:: WORK REQUEST ::
Whenever a line contains the string "waiting", copy it out of the entries.
(Beginning of EXERCISE DATA)
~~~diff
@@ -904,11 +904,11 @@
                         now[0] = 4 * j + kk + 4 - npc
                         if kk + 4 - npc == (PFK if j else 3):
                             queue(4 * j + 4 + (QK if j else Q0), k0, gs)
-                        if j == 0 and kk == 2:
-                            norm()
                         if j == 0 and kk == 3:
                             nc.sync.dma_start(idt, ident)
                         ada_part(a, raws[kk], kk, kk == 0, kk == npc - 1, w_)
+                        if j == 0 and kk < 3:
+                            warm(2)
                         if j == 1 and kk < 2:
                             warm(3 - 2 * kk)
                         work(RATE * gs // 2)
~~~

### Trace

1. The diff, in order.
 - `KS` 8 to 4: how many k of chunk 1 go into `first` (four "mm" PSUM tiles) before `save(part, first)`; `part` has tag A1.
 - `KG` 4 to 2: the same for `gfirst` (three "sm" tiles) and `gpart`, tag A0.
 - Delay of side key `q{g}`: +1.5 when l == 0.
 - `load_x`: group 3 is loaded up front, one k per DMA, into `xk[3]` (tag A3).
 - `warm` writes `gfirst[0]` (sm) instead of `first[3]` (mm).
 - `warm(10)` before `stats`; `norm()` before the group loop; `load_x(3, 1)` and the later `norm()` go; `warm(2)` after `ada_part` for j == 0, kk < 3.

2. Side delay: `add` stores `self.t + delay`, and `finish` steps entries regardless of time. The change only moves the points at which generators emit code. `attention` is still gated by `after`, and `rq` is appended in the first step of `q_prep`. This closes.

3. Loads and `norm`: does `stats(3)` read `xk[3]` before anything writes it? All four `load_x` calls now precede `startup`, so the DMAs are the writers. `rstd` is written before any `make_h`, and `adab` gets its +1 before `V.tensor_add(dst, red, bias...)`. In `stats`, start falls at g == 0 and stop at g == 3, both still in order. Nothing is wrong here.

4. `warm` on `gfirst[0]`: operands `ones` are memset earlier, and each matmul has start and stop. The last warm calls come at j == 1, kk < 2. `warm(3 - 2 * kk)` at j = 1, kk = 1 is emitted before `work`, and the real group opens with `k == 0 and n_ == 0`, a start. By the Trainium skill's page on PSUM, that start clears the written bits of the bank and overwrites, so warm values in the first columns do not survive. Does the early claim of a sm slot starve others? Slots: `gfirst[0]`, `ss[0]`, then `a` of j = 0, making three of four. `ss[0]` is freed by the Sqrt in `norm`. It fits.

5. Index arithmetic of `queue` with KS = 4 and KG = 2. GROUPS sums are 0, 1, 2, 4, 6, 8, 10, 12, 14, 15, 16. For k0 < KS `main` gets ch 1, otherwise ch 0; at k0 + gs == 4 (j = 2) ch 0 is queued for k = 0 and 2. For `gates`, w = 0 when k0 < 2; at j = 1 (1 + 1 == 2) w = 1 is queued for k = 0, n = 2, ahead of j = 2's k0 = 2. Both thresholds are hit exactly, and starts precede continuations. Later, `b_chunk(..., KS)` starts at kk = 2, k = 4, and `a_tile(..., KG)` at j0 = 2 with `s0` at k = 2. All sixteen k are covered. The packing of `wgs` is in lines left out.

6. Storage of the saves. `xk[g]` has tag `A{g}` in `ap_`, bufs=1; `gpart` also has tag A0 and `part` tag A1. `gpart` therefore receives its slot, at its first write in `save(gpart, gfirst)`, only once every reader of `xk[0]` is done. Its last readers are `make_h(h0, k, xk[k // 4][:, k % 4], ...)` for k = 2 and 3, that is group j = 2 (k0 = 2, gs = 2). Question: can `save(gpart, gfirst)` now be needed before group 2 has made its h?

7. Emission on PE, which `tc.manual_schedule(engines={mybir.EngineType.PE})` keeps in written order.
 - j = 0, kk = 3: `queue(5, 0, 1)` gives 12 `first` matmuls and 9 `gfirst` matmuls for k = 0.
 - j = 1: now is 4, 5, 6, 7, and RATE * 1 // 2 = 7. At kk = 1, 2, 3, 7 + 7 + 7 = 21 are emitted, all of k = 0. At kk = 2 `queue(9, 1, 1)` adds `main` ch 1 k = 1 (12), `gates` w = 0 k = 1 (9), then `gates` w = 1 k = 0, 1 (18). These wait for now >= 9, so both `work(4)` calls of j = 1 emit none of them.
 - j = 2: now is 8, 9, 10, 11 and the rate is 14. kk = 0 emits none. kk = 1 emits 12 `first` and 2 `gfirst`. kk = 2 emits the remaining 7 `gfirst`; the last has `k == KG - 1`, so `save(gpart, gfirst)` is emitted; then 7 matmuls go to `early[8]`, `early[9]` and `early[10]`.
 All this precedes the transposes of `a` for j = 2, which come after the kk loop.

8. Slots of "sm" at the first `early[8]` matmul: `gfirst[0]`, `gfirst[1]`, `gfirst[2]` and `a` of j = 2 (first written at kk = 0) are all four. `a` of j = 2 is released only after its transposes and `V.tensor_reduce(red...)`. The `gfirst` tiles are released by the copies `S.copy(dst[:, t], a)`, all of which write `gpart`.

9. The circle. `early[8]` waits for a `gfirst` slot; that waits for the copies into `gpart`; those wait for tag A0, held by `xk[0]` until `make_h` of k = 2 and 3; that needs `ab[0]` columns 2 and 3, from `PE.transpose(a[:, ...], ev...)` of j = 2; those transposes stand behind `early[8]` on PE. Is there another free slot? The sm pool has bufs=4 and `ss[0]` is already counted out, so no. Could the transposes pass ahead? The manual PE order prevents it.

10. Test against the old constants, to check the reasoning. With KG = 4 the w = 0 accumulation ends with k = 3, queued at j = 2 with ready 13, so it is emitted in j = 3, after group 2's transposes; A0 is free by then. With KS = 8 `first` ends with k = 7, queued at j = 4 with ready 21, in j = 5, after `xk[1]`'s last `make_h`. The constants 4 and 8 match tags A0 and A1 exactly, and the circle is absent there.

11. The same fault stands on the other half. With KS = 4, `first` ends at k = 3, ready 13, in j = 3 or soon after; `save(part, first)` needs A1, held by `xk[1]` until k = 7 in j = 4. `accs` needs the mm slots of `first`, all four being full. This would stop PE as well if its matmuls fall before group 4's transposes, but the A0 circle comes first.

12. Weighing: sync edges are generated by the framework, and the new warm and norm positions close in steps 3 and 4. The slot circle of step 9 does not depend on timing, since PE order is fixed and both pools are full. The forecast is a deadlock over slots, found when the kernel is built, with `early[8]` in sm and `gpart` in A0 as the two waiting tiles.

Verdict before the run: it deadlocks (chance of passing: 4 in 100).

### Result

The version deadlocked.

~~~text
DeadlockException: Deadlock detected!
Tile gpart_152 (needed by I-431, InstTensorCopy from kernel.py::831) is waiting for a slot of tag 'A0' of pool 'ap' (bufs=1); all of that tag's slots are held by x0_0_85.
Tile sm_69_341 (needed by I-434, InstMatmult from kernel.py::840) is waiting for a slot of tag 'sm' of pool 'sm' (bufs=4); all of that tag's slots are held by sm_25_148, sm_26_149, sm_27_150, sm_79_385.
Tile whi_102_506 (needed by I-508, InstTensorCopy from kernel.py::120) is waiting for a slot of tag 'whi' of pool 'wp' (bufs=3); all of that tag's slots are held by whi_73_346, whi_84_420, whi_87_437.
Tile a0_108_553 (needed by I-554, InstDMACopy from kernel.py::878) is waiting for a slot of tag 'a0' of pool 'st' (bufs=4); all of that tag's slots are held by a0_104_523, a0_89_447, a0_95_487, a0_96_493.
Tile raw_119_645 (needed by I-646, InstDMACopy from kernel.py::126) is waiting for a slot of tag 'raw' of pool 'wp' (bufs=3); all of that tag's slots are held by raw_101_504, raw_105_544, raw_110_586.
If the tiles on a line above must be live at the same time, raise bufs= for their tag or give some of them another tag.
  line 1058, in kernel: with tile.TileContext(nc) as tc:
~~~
(End of EXERCISE DATA)
:: WORKED SOLUTION ::
12. Weighing: sync edges are generated by the framework, and the new warm and norm positions close in steps 3 and 4. The slot circle of step 9 does not depend on timing, since PE order is fixed and both pools are full. The forecast is a deadlock over slots, found when the kernel is built, with `early[8]` in sm and `gpart` in A0 as the two waiting tiles.
Tile gpart_152 (needed by I-431, InstTensorCopy from kernel.py::831) is waiting for a slot of tag 'A0' of pool 'ap' (bufs=1); all of that tag's slots are held by x0_0_85.
Tile sm_69_341 (needed by I-434, InstMatmult from kernel.py::840) is waiting for a slot of tag 'sm' of pool 'sm' (bufs=4); all of that tag's slots are held by sm_25_148, sm_26_149, sm_27_150, sm_79_385.
Tile whi_102_506 (needed by I-508, InstTensorCopy from kernel.py::120) is waiting for a slot of tag 'whi' of pool 'wp' (bufs=3); all of that tag's slots are held by whi_73_346, whi_84_420, whi_87_437.
Tile a0_108_553 (needed by I-554, InstDMACopy from kernel.py::878) is waiting for a slot of tag 'a0' of pool 'st' (bufs=4); all of that tag's slots are held by a0_104_523, a0_89_447, a0_95_487, a0_96_493.
Tile raw_119_645 (needed by I-646, InstDMACopy from kernel.py::126) is waiting for a slot of tag 'raw' of pool 'wp' (bufs=3); all of that tag's slots are held by raw_101_504, raw_105_544, raw_110_586.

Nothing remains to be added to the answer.